Exactly as they appear, copy the lines from the start of the entries below to the line containing "## The edit", both ends included.

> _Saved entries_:
------------

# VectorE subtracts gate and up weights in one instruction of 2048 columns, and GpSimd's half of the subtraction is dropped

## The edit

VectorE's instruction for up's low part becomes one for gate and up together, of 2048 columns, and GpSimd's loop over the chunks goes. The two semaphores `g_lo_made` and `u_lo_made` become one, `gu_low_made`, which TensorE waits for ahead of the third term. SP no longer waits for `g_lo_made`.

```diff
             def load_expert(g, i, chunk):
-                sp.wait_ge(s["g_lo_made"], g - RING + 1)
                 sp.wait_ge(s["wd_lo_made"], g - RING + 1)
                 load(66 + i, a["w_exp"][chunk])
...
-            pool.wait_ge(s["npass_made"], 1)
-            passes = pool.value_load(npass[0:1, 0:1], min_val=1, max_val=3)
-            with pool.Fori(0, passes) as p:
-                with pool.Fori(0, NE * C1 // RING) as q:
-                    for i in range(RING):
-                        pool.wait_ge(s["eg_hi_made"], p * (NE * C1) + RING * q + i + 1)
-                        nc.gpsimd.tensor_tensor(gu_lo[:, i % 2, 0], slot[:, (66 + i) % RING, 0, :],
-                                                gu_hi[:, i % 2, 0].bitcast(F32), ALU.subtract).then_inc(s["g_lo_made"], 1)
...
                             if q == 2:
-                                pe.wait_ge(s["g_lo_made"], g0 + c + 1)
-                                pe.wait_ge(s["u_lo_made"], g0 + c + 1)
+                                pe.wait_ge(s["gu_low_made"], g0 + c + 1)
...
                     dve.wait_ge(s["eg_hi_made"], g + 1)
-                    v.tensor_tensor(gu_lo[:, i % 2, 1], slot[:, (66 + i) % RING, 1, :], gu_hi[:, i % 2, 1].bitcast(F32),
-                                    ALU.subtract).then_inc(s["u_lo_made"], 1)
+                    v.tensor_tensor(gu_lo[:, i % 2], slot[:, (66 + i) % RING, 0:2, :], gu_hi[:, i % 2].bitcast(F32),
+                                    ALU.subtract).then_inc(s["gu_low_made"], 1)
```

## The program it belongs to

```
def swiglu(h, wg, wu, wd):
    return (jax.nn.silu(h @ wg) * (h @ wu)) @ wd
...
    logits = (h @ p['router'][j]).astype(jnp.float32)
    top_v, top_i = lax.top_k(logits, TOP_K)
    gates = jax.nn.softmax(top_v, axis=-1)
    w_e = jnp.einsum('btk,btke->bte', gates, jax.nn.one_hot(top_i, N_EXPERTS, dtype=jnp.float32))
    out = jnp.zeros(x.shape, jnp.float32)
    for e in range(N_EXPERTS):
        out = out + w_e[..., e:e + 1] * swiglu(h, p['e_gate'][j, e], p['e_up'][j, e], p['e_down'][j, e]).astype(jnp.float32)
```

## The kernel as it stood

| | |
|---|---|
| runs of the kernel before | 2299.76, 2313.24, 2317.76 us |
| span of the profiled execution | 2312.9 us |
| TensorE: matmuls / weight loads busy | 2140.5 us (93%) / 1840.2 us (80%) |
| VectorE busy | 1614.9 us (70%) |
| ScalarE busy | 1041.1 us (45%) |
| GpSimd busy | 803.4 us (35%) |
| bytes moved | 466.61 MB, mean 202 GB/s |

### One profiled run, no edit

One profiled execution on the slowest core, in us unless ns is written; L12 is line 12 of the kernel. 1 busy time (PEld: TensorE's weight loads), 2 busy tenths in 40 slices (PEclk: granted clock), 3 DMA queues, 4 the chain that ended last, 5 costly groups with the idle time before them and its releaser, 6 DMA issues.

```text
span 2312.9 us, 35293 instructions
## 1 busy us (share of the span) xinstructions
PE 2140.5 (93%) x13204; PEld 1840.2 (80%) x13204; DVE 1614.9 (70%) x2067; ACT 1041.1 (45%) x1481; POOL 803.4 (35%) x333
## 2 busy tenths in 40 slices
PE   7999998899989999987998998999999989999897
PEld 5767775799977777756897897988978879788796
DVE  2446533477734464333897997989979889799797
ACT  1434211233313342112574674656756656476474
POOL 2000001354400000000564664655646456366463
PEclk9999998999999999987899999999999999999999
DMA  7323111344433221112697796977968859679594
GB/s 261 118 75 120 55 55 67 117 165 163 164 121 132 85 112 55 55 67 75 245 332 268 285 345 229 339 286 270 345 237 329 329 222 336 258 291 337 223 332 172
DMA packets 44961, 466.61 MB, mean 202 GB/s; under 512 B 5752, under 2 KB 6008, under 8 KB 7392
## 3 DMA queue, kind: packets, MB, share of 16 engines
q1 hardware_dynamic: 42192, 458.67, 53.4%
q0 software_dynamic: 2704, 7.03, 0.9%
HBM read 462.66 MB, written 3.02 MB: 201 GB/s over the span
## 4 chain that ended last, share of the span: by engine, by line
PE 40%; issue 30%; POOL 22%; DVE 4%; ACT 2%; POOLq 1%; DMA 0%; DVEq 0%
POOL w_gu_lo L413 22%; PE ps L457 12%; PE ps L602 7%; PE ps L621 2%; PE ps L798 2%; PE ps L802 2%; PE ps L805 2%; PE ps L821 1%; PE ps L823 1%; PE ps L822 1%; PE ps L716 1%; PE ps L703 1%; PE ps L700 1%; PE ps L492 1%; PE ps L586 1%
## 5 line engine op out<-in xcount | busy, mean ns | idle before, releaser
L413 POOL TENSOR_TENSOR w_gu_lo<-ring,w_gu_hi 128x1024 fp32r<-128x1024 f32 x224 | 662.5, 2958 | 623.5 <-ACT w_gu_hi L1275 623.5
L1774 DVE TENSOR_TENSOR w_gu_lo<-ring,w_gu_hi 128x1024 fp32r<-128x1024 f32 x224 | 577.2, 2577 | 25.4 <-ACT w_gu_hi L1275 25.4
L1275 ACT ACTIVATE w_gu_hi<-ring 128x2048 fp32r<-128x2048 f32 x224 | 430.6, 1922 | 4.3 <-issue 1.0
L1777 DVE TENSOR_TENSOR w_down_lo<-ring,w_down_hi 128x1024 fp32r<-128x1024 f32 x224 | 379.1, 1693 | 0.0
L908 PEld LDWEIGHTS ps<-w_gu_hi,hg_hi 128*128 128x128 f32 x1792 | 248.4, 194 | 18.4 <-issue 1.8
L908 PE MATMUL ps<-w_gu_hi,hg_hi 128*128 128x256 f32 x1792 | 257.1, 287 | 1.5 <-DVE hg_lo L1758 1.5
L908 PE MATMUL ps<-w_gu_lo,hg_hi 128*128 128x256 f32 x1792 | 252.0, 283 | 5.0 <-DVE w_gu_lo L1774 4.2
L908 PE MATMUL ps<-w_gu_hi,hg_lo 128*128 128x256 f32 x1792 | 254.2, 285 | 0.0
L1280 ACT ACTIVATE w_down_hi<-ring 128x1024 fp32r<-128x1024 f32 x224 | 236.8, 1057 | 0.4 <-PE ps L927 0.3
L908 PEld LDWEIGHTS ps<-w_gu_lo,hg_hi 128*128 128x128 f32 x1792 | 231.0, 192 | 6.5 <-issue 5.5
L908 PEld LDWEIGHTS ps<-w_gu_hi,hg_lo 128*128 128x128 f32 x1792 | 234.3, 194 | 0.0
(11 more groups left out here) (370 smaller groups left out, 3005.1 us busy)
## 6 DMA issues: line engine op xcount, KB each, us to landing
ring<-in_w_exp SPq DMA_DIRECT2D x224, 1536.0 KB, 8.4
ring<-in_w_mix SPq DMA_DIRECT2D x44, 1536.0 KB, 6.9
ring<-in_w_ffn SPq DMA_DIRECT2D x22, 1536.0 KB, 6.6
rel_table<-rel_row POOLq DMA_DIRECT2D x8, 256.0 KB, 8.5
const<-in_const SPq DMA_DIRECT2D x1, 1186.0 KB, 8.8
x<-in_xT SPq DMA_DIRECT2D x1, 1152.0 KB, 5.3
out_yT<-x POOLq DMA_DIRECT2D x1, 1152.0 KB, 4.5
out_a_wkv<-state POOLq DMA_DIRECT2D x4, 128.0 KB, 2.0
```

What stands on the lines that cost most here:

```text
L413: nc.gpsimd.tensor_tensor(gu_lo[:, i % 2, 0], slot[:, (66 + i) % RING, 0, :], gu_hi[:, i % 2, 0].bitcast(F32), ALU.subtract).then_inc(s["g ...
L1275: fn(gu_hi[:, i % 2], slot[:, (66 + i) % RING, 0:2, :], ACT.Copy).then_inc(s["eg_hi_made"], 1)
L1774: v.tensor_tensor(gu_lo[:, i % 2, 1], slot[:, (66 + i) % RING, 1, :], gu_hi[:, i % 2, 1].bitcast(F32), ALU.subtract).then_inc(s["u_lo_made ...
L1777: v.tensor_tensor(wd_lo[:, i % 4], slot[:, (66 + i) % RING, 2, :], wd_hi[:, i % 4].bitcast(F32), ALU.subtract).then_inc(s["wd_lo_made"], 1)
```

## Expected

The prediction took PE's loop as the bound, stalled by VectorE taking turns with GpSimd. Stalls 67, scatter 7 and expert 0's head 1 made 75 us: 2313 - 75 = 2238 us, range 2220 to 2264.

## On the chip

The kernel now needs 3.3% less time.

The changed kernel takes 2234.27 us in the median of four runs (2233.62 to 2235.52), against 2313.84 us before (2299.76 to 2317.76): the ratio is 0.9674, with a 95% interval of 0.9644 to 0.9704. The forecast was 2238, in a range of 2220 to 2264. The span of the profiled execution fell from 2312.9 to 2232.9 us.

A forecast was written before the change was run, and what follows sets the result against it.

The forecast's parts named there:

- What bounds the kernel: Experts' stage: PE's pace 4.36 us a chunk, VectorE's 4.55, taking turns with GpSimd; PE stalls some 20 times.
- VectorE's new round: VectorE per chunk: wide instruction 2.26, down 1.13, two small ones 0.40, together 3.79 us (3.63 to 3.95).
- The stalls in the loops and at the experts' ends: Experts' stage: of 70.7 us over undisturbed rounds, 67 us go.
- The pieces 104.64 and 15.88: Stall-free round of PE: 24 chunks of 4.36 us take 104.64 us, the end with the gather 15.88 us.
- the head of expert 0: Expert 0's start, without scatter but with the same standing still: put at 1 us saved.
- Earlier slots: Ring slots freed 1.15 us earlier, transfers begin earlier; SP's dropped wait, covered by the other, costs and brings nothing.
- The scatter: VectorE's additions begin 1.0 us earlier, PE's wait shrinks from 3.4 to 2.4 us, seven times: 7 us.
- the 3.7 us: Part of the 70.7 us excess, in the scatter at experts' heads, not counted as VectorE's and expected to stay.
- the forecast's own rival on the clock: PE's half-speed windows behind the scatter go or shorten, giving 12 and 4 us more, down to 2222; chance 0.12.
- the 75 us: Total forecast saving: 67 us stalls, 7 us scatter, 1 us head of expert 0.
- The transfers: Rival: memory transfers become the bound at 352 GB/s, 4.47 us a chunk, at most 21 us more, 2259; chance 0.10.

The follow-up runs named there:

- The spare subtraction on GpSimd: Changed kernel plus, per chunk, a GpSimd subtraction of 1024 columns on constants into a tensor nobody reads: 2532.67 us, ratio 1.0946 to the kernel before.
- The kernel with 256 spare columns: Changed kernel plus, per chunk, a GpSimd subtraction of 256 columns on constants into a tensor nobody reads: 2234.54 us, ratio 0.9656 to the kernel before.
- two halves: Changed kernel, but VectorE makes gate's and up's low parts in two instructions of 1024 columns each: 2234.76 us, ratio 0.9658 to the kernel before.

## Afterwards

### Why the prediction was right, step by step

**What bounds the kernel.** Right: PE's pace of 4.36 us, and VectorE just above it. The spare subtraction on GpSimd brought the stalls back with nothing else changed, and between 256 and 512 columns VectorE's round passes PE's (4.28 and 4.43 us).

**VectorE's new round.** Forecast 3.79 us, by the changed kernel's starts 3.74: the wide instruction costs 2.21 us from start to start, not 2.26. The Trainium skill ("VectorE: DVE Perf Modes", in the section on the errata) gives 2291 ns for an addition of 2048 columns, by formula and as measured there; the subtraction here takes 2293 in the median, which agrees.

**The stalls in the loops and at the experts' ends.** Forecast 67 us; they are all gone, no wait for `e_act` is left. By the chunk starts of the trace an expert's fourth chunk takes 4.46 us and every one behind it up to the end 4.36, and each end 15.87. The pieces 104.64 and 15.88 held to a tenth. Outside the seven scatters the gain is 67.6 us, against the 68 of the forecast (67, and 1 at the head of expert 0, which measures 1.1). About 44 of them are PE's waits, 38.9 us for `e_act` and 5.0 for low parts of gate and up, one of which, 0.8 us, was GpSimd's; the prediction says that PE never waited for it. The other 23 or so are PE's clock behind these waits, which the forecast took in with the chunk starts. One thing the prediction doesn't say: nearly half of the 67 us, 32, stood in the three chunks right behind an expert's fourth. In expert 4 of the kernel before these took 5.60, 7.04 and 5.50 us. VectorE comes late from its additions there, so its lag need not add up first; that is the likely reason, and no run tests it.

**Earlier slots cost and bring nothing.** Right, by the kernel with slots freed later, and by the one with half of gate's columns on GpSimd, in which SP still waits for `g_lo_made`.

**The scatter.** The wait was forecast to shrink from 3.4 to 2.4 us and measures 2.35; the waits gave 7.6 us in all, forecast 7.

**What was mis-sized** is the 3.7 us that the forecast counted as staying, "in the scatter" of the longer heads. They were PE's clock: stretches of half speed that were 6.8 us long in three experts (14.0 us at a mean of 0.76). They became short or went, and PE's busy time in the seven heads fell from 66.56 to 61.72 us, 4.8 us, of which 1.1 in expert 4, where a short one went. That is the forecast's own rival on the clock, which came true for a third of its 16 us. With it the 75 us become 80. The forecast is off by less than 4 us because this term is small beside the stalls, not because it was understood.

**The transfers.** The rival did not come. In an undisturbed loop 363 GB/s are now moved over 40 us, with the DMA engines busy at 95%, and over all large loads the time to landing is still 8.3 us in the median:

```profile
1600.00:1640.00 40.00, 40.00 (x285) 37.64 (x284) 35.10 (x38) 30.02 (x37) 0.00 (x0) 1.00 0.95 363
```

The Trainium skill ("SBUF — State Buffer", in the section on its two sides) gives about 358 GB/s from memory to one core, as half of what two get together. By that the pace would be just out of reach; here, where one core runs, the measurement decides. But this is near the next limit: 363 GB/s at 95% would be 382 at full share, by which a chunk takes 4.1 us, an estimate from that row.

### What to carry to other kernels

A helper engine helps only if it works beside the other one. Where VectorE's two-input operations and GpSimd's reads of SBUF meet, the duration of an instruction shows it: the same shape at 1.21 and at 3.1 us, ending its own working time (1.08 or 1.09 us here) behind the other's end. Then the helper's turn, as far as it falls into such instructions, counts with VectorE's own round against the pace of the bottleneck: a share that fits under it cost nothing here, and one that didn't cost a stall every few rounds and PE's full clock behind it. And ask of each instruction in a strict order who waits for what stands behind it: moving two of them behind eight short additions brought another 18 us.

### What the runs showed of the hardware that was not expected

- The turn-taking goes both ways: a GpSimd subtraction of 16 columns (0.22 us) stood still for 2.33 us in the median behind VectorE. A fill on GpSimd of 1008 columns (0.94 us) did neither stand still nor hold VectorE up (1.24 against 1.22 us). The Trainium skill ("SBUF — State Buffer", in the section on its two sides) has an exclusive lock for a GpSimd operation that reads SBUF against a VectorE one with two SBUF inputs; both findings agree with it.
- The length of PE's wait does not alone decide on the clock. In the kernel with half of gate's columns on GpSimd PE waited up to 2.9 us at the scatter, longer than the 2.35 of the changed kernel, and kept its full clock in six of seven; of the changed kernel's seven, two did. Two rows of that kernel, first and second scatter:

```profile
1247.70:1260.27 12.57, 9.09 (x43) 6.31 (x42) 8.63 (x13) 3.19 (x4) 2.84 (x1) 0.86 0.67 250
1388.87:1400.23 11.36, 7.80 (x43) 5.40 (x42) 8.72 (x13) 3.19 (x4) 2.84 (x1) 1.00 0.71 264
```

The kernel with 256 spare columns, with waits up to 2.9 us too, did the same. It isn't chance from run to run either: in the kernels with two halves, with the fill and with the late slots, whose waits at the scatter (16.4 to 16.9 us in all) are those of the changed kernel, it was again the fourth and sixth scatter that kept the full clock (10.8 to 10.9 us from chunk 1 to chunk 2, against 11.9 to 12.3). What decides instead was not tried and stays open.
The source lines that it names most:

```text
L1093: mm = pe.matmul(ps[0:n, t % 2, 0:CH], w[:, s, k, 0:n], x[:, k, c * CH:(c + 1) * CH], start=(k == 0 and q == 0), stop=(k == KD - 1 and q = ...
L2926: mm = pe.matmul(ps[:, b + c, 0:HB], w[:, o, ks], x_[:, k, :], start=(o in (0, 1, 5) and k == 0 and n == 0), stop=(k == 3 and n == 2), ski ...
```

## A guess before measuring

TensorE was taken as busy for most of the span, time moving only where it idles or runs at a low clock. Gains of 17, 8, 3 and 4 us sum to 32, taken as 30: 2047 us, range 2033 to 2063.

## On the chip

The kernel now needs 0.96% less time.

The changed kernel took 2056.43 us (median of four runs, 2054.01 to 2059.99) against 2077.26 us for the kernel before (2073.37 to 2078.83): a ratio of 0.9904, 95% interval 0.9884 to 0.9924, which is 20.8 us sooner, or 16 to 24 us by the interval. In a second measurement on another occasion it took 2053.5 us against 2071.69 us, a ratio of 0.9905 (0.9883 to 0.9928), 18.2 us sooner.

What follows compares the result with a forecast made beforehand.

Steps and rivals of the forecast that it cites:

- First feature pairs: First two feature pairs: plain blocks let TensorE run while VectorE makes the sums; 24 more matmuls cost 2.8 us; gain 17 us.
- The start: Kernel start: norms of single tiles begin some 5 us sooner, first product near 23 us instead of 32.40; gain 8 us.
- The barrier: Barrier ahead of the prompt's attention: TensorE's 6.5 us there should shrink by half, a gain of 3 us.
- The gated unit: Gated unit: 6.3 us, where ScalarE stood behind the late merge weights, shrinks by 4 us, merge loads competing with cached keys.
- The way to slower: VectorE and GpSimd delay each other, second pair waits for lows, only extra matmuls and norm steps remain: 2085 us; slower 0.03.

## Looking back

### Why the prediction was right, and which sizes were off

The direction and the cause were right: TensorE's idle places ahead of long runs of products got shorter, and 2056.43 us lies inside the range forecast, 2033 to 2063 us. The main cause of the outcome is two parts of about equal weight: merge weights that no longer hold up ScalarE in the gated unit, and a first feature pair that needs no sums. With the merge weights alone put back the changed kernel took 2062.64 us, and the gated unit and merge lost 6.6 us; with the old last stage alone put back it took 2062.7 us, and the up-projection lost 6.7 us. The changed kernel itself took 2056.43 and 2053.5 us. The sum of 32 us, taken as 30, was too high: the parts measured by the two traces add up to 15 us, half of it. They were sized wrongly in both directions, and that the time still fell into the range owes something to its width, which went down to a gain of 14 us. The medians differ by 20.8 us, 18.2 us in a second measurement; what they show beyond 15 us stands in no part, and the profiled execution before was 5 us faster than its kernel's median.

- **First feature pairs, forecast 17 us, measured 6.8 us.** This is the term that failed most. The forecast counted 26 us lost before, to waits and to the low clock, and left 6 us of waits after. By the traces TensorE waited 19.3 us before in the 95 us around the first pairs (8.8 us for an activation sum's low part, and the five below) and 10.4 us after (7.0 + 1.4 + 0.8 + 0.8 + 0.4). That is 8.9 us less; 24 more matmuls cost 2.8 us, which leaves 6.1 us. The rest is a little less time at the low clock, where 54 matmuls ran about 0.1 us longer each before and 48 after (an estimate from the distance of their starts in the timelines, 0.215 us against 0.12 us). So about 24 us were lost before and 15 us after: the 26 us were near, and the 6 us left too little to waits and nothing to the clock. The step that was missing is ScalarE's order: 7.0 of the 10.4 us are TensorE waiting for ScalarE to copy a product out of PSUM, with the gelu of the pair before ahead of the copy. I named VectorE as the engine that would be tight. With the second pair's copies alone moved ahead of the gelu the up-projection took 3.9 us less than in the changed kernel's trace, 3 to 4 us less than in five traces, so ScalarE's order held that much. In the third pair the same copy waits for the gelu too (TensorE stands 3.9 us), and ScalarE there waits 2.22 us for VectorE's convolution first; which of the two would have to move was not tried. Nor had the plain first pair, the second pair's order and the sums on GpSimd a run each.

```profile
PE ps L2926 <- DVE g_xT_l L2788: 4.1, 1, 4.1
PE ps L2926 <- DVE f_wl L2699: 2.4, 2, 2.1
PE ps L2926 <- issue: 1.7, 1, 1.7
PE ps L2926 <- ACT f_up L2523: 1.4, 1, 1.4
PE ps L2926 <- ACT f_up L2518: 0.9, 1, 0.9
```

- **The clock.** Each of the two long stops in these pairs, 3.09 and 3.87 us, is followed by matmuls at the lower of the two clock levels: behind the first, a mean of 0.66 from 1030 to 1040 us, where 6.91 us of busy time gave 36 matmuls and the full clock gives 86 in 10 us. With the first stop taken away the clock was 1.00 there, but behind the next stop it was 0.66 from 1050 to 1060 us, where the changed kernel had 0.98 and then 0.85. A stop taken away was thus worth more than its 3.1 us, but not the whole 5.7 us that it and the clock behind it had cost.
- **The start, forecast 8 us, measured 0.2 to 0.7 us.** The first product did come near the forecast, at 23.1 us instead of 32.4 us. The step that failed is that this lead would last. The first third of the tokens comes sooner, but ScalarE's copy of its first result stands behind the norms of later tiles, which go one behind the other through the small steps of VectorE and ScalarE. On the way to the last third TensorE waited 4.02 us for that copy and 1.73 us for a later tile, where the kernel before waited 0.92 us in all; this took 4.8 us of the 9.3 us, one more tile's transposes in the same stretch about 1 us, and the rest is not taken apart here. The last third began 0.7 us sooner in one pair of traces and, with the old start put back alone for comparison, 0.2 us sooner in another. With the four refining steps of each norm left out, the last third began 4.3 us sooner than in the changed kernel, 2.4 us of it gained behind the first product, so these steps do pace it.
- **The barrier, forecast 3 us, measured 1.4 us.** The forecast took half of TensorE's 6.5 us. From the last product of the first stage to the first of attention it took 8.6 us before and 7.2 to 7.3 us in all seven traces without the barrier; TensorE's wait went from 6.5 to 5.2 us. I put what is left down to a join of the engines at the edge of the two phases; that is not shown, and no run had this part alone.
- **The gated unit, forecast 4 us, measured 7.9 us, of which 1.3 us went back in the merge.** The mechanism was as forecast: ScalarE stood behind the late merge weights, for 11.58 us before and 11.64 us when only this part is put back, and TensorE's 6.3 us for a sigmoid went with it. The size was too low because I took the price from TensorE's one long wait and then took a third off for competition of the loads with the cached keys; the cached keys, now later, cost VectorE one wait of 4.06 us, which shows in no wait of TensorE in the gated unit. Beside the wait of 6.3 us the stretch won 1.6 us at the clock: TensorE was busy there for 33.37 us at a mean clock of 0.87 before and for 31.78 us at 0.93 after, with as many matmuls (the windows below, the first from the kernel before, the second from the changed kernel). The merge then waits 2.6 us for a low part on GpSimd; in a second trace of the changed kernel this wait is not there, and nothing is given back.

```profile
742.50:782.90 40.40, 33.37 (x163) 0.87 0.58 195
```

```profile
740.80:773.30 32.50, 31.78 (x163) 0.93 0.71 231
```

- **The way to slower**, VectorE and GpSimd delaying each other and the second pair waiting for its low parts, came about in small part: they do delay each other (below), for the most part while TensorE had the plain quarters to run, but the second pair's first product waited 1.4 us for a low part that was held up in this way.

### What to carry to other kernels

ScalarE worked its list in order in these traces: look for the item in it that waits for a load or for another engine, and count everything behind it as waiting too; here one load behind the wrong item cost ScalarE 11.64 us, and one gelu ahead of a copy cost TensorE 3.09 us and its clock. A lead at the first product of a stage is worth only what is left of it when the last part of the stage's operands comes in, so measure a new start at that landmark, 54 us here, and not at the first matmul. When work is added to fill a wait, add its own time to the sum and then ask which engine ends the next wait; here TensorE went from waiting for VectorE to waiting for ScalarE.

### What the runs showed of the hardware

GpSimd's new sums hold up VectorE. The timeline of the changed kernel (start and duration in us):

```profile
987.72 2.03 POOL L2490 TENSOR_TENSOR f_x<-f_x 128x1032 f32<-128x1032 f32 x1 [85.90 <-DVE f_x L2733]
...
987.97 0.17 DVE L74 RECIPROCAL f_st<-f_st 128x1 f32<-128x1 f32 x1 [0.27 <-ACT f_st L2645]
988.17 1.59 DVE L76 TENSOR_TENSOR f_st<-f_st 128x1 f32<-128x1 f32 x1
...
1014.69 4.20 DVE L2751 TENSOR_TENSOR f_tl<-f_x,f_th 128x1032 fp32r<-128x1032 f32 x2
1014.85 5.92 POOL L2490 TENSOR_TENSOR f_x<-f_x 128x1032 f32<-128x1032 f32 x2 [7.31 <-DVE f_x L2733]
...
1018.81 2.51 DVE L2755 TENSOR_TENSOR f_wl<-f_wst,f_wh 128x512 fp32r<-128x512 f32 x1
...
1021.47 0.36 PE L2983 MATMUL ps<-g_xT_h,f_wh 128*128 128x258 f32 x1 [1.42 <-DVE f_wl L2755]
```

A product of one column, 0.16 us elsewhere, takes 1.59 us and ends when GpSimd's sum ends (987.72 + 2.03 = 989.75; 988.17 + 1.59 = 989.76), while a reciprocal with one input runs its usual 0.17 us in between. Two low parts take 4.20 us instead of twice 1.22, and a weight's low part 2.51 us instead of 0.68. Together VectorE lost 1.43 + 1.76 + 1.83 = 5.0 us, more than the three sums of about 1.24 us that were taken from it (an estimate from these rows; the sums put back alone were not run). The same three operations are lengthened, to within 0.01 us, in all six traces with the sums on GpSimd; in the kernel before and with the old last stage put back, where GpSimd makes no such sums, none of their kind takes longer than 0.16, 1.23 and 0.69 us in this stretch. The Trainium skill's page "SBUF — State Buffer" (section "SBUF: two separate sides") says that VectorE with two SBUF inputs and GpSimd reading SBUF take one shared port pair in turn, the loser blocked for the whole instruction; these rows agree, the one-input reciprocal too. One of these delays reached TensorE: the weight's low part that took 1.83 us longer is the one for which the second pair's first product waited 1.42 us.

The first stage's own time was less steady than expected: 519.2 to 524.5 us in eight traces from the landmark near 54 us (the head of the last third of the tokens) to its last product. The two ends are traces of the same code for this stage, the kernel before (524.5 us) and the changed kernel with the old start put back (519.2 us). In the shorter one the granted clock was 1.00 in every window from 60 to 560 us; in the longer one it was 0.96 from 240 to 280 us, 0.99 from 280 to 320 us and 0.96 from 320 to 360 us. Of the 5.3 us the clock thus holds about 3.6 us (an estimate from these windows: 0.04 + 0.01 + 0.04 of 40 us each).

------------

> _WRITTEN RESPONSE_:
# VectorE subtracts gate and up weights in one instruction of 2048 columns, and GpSimd's half of the subtraction is dropped

## The edit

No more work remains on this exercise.